[Records excerpted from a collection]
◆ ◆ ◆ ◆ ◆ ◆ ◆

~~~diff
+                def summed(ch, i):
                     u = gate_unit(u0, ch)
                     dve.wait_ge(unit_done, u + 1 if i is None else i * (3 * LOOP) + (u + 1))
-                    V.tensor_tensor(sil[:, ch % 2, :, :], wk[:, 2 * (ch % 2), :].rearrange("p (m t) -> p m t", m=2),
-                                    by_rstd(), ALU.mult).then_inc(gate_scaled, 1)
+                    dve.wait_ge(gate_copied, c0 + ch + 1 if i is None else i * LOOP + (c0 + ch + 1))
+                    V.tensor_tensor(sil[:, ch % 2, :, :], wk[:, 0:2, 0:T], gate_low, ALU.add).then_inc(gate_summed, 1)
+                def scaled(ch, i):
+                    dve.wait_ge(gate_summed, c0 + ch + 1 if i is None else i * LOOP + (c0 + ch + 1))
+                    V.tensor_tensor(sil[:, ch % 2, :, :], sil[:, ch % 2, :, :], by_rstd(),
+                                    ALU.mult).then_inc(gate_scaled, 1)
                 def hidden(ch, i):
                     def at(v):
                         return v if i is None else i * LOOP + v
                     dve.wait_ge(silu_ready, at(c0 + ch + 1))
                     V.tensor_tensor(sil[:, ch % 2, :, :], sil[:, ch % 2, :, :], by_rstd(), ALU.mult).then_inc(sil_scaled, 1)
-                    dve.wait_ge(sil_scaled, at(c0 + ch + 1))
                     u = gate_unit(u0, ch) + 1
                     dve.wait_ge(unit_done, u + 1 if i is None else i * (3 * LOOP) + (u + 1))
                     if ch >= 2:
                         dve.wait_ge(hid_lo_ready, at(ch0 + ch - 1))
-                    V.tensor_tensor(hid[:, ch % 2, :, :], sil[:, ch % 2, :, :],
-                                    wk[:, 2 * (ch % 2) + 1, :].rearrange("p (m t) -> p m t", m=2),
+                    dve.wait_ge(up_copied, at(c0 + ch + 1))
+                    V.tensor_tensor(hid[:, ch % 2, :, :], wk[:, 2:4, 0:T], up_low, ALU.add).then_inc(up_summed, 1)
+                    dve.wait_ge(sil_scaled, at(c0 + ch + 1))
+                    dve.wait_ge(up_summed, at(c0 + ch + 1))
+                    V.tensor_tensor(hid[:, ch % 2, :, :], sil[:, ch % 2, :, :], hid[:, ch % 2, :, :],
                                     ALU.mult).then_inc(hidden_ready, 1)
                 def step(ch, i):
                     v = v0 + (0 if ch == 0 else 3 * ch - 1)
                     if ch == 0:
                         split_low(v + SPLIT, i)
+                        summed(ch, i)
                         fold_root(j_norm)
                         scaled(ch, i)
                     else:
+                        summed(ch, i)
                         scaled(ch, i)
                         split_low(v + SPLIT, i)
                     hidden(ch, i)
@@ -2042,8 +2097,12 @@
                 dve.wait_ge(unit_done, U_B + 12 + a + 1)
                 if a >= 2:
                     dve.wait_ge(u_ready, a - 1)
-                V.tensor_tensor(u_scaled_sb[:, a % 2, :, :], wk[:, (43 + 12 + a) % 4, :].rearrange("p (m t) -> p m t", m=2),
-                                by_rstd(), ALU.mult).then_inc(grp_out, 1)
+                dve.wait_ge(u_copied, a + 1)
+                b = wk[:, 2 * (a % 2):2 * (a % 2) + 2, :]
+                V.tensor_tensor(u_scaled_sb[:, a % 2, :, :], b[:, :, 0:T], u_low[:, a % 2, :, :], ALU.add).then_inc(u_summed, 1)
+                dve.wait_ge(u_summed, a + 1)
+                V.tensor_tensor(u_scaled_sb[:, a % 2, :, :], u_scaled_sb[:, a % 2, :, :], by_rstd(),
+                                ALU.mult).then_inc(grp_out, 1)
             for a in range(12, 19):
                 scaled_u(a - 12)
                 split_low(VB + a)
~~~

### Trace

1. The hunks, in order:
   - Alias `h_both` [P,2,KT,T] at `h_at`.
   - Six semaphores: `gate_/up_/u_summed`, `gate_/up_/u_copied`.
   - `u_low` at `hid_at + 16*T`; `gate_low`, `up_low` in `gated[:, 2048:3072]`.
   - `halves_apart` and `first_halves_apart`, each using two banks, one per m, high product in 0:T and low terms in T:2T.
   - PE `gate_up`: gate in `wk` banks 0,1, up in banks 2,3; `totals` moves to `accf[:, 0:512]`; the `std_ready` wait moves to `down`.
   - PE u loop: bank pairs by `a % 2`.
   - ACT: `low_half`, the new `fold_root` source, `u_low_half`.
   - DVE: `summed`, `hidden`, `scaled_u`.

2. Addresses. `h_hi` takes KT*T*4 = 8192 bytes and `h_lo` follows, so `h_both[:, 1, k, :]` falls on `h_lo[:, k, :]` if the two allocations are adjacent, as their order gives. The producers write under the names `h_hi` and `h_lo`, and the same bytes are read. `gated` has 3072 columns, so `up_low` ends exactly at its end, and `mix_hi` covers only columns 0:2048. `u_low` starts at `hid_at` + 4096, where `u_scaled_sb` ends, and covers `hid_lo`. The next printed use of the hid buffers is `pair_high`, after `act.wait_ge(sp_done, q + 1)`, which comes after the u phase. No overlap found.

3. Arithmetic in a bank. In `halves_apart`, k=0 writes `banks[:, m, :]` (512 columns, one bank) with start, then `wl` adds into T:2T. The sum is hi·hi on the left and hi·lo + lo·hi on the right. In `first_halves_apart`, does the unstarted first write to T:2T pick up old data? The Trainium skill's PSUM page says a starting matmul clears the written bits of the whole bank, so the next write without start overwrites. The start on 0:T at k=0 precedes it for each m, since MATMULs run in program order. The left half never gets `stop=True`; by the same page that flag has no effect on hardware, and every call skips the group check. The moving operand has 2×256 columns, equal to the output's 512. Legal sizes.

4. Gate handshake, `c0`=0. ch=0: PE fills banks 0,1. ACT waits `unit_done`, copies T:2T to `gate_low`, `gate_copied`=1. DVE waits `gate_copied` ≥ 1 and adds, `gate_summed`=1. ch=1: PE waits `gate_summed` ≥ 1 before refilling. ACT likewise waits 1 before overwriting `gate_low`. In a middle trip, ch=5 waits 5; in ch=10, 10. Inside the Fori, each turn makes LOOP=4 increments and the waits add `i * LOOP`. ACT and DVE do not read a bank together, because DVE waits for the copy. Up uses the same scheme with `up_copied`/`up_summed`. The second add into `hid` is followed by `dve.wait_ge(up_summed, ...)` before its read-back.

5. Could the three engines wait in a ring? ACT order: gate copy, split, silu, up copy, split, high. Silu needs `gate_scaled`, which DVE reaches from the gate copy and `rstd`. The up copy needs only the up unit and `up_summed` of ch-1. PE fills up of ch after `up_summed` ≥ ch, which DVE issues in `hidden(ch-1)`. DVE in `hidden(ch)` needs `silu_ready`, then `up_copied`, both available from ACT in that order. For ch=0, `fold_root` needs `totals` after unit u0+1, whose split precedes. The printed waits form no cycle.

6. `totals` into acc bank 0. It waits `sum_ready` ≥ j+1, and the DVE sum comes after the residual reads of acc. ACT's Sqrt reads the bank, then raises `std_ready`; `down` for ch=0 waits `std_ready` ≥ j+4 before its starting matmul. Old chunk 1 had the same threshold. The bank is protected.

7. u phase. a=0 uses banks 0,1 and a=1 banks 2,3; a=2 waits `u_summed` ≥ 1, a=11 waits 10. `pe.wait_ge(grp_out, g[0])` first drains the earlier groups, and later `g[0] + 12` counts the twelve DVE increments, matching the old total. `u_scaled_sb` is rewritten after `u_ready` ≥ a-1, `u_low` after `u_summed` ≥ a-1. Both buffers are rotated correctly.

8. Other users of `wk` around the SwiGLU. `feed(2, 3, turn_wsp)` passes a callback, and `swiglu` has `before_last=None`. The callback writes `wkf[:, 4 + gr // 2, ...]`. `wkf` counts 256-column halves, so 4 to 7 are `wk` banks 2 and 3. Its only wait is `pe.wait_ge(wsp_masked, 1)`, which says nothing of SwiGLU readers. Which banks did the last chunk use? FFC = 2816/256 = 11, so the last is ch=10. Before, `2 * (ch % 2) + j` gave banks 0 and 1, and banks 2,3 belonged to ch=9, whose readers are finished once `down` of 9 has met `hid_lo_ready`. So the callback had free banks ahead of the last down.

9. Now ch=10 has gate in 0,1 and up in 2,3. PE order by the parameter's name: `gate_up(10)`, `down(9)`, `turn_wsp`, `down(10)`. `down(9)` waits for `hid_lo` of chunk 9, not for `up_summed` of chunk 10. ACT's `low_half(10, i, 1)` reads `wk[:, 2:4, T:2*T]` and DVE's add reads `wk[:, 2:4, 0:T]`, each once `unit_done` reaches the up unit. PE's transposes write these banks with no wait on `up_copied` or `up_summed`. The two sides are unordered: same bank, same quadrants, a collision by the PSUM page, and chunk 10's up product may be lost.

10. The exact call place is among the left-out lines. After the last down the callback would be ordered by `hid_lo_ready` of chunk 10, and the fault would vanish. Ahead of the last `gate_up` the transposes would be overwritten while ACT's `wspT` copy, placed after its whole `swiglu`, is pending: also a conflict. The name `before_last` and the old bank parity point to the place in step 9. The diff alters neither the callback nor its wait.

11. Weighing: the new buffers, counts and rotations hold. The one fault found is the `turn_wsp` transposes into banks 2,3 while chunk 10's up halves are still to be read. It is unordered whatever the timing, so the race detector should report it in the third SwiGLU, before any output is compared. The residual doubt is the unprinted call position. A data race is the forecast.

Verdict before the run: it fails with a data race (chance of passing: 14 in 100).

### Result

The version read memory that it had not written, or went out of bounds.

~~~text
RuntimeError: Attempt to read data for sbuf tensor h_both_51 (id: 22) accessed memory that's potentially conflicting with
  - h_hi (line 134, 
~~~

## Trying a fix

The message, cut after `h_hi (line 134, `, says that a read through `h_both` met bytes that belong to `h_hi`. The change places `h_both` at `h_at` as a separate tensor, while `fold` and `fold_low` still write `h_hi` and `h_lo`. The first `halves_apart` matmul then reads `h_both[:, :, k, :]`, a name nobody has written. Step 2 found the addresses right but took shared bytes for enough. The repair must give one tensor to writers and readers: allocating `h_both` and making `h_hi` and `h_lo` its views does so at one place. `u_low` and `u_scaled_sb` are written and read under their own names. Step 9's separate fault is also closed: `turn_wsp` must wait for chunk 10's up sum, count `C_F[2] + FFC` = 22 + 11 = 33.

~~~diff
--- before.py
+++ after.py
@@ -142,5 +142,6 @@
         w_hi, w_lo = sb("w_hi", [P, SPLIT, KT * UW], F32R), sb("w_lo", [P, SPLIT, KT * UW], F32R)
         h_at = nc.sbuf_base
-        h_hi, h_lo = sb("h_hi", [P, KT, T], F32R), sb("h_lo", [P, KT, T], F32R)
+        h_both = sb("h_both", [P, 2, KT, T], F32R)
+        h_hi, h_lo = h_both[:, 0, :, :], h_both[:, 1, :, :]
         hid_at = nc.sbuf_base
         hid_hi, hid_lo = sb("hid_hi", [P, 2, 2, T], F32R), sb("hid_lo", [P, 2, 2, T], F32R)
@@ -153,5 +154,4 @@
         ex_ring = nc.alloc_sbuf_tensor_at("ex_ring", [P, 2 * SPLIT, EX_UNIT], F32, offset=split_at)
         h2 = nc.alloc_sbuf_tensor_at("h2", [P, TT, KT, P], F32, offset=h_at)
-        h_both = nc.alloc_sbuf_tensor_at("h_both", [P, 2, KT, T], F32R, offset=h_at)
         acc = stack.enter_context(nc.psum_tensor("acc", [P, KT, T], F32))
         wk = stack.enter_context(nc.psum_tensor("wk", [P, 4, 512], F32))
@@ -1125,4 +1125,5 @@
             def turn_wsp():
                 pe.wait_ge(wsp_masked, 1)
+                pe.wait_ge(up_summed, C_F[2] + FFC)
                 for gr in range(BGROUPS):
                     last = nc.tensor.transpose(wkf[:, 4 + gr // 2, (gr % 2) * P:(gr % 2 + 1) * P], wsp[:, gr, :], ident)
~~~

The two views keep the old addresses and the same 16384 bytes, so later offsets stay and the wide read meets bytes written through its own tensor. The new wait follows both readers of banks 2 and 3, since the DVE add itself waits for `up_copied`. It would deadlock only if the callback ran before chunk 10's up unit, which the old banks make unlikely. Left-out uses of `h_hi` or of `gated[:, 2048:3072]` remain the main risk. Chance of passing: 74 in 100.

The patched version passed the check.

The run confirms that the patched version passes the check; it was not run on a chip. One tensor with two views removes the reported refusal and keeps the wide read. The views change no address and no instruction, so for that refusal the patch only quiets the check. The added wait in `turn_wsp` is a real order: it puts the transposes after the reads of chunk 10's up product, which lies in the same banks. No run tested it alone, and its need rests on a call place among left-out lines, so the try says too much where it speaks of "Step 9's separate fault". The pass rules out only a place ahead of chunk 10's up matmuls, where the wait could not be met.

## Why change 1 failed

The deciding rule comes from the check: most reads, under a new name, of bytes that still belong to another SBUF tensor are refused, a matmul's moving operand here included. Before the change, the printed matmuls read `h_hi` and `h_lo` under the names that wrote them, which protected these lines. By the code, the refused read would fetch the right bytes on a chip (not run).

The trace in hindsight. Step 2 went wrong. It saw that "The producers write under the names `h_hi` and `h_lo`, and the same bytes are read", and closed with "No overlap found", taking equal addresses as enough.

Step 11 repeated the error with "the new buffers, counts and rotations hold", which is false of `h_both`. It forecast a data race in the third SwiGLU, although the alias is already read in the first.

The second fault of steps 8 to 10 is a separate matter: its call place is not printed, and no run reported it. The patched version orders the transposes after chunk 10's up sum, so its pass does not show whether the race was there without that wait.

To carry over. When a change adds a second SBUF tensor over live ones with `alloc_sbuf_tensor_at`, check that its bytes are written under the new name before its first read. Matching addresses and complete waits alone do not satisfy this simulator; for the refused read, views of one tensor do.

◆ ◆ ◆ ◆ ◆ ◆ ◆

=== Exercise requirements ===
Search the data above for the word "starting" and say how many lines contain it, giving only that number.

=== Answer section ===
2